[Dataset items]
________________________
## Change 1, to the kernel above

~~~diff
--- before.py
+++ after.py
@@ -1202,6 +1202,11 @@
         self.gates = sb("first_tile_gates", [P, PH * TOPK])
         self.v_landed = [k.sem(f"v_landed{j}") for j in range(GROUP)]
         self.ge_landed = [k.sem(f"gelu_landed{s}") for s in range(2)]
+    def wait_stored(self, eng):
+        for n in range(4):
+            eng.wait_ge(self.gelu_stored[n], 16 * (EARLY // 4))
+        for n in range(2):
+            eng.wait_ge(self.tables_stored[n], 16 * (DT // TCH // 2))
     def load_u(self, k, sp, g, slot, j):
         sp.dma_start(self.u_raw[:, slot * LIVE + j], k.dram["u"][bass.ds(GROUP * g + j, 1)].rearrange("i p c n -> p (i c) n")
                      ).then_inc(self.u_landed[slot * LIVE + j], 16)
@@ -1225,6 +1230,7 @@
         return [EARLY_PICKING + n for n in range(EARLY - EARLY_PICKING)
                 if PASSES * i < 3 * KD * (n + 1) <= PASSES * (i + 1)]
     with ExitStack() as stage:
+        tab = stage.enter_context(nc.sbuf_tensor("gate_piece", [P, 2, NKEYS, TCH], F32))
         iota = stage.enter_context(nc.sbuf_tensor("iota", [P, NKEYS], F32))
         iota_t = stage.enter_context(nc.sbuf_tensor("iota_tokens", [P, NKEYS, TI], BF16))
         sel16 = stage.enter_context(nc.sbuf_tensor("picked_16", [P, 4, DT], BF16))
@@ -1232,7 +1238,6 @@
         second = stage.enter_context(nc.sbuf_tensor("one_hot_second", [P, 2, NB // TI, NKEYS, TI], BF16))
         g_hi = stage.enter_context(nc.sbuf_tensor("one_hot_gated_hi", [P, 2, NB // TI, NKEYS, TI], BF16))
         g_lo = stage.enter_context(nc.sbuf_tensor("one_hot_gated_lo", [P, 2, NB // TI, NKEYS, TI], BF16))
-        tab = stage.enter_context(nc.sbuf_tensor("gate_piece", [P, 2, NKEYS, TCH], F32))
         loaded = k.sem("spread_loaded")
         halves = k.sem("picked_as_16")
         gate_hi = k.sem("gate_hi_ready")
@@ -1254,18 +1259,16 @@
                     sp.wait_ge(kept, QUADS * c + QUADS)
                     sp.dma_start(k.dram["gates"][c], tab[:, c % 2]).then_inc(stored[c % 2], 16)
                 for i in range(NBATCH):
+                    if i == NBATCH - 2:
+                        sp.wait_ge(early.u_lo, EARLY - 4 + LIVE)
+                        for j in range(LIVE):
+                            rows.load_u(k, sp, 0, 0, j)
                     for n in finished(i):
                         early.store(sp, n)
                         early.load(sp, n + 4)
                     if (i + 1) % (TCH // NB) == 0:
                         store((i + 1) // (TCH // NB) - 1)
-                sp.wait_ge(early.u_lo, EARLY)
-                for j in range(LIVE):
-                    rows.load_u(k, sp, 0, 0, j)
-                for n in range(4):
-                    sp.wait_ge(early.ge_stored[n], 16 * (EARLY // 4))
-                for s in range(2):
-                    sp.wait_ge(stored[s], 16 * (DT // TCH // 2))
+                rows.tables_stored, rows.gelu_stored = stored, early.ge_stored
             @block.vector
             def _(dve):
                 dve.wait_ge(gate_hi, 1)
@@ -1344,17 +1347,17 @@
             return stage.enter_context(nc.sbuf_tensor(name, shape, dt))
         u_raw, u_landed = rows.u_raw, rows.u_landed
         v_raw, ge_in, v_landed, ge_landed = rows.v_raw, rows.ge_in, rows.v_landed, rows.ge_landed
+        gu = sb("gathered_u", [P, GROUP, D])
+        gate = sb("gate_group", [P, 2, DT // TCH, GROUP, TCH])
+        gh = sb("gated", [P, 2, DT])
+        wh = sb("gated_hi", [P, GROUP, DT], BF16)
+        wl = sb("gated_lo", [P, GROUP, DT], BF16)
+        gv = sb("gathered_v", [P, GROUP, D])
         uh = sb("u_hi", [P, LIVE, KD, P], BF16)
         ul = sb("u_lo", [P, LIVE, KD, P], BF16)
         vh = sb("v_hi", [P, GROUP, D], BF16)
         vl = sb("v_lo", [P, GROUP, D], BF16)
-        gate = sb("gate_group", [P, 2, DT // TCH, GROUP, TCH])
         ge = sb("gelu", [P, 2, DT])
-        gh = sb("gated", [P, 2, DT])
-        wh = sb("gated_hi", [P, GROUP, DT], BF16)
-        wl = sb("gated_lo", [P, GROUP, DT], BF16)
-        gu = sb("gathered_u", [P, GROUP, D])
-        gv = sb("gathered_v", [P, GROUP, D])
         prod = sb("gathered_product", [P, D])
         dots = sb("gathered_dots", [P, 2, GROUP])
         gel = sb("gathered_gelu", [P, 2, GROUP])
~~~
________________________
▶ DIRECTIONS FOR THIS TASK
Reproduce the records exactly, keeping every line.

▶ RESULT BELOW
## Change 1, to the kernel above

~~~diff
--- before.py
+++ after.py
@@ -1202,6 +1202,11 @@
         self.gates = sb("first_tile_gates", [P, PH * TOPK])
         self.v_landed = [k.sem(f"v_landed{j}") for j in range(GROUP)]
         self.ge_landed = [k.sem(f"gelu_landed{s}") for s in range(2)]
+    def wait_stored(self, eng):
+        for n in range(4):
+            eng.wait_ge(self.gelu_stored[n], 16 * (EARLY // 4))
+        for n in range(2):
+            eng.wait_ge(self.tables_stored[n], 16 * (DT // TCH // 2))
     def load_u(self, k, sp, g, slot, j):
         sp.dma_start(self.u_raw[:, slot * LIVE + j], k.dram["u"][bass.ds(GROUP * g + j, 1)].rearrange("i p c n -> p (i c) n")
                      ).then_inc(self.u_landed[slot * LIVE + j], 16)
@@ -1225,6 +1230,7 @@
         return [EARLY_PICKING + n for n in range(EARLY - EARLY_PICKING)
                 if PASSES * i < 3 * KD * (n + 1) <= PASSES * (i + 1)]
     with ExitStack() as stage:
+        tab = stage.enter_context(nc.sbuf_tensor("gate_piece", [P, 2, NKEYS, TCH], F32))
         iota = stage.enter_context(nc.sbuf_tensor("iota", [P, NKEYS], F32))
         iota_t = stage.enter_context(nc.sbuf_tensor("iota_tokens", [P, NKEYS, TI], BF16))
         sel16 = stage.enter_context(nc.sbuf_tensor("picked_16", [P, 4, DT], BF16))
@@ -1232,7 +1238,6 @@
         second = stage.enter_context(nc.sbuf_tensor("one_hot_second", [P, 2, NB // TI, NKEYS, TI], BF16))
         g_hi = stage.enter_context(nc.sbuf_tensor("one_hot_gated_hi", [P, 2, NB // TI, NKEYS, TI], BF16))
         g_lo = stage.enter_context(nc.sbuf_tensor("one_hot_gated_lo", [P, 2, NB // TI, NKEYS, TI], BF16))
-        tab = stage.enter_context(nc.sbuf_tensor("gate_piece", [P, 2, NKEYS, TCH], F32))
         loaded = k.sem("spread_loaded")
         halves = k.sem("picked_as_16")
         gate_hi = k.sem("gate_hi_ready")
@@ -1254,18 +1259,16 @@
                     sp.wait_ge(kept, QUADS * c + QUADS)
                     sp.dma_start(k.dram["gates"][c], tab[:, c % 2]).then_inc(stored[c % 2], 16)
                 for i in range(NBATCH):
+                    if i == NBATCH - 2:
+                        sp.wait_ge(early.u_lo, EARLY - 4 + LIVE)
+                        for j in range(LIVE):
+                            rows.load_u(k, sp, 0, 0, j)
                     for n in finished(i):
                         early.store(sp, n)
                         early.load(sp, n + 4)
                     if (i + 1) % (TCH // NB) == 0:
                         store((i + 1) // (TCH // NB) - 1)
-                sp.wait_ge(early.u_lo, EARLY)
-                for j in range(LIVE):
-                    rows.load_u(k, sp, 0, 0, j)
-                for n in range(4):
-                    sp.wait_ge(early.ge_stored[n], 16 * (EARLY // 4))
-                for s in range(2):
-                    sp.wait_ge(stored[s], 16 * (DT // TCH // 2))
+                rows.tables_stored, rows.gelu_stored = stored, early.ge_stored
             @block.vector
             def _(dve):
                 dve.wait_ge(gate_hi, 1)
@@ -1344,17 +1347,17 @@
             return stage.enter_context(nc.sbuf_tensor(name, shape, dt))
         u_raw, u_landed = rows.u_raw, rows.u_landed
         v_raw, ge_in, v_landed, ge_landed = rows.v_raw, rows.ge_in, rows.v_landed, rows.ge_landed
+        gu = sb("gathered_u", [P, GROUP, D])
+        gate = sb("gate_group", [P, 2, DT // TCH, GROUP, TCH])
+        gh = sb("gated", [P, 2, DT])
+        wh = sb("gated_hi", [P, GROUP, DT], BF16)
+        wl = sb("gated_lo", [P, GROUP, DT], BF16)
+        gv = sb("gathered_v", [P, GROUP, D])
         uh = sb("u_hi", [P, LIVE, KD, P], BF16)
         ul = sb("u_lo", [P, LIVE, KD, P], BF16)
         vh = sb("v_hi", [P, GROUP, D], BF16)
         vl = sb("v_lo", [P, GROUP, D], BF16)
-        gate = sb("gate_group", [P, 2, DT // TCH, GROUP, TCH])
         ge = sb("gelu", [P, 2, DT])
-        gh = sb("gated", [P, 2, DT])
-        wh = sb("gated_hi", [P, GROUP, DT], BF16)
-        wl = sb("gated_lo", [P, GROUP, DT], BF16)
-        gu = sb("gathered_u", [P, GROUP, D])
-        gv = sb("gathered_v", [P, GROUP, D])
         prod = sb("gathered_product", [P, D])
         dots = sb("gathered_dots", [P, 2, GROUP])
         gel = sb("gathered_gelu", [P, 2, GROUP])
~~~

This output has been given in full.